■ **ACTIVITY**: Give the number of lines in the records below that include the word "chip", and add nothing to it.

■ **INPUT**:

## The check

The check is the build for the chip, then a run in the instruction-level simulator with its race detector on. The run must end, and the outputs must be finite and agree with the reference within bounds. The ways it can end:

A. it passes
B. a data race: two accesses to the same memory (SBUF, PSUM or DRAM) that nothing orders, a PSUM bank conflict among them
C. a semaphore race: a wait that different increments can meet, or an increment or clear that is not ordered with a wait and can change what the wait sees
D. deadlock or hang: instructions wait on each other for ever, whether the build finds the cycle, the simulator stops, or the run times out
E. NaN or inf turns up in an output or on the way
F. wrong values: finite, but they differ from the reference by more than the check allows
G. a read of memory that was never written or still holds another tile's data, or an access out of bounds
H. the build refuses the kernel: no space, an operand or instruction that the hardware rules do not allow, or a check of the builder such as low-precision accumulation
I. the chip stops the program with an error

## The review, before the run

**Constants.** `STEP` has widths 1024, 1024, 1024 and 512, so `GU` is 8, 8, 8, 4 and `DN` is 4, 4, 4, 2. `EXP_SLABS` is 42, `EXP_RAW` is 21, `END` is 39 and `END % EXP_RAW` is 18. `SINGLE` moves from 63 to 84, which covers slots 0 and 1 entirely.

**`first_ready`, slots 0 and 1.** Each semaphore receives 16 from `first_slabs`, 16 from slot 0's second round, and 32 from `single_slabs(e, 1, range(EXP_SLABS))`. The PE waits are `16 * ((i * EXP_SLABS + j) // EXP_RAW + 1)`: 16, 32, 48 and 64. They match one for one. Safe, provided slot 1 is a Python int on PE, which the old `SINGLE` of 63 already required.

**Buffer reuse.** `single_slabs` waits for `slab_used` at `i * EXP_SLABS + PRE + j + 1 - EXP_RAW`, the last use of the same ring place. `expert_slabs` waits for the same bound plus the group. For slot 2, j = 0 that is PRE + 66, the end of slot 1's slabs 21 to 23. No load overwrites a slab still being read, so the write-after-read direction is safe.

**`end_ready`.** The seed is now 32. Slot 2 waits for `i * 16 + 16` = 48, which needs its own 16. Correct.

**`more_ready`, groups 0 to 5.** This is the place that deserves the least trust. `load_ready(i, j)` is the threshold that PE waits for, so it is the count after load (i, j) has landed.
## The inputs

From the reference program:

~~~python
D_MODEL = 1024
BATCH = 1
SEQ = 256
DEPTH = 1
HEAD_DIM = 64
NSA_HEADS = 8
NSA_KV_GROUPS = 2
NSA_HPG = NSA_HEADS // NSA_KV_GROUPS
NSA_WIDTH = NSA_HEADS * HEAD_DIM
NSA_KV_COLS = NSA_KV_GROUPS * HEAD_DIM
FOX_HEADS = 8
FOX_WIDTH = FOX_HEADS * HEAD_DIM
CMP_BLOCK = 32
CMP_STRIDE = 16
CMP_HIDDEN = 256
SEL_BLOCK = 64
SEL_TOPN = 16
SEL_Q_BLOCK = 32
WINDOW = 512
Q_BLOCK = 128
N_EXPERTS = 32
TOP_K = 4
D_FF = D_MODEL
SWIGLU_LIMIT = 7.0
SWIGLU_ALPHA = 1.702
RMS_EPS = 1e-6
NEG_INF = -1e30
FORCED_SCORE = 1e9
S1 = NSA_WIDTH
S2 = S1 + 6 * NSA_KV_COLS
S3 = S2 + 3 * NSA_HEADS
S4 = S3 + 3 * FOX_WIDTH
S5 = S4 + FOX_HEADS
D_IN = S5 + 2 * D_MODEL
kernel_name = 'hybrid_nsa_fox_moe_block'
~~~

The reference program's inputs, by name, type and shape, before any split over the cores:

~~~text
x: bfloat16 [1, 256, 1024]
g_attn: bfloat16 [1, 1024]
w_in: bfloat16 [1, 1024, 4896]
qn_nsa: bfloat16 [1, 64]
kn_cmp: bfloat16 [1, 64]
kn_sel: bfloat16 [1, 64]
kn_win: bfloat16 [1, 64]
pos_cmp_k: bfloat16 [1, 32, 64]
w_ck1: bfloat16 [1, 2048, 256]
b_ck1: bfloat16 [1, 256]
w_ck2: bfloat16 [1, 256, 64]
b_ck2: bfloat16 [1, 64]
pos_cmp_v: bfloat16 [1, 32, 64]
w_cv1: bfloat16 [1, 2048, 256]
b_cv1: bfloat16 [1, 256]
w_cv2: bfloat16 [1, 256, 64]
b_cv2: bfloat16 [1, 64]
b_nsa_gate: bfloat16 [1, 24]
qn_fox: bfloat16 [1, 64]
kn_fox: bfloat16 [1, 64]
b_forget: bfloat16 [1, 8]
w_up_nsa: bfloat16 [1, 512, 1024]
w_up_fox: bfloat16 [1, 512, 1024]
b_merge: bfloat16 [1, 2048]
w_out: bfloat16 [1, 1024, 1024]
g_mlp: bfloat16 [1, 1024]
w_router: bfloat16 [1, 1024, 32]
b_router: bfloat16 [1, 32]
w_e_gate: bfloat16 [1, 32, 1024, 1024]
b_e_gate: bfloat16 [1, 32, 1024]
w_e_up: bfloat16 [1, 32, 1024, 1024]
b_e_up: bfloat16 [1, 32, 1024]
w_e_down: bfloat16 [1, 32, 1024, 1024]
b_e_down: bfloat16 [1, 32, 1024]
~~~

■ **EXPECTED ANSWER**: 2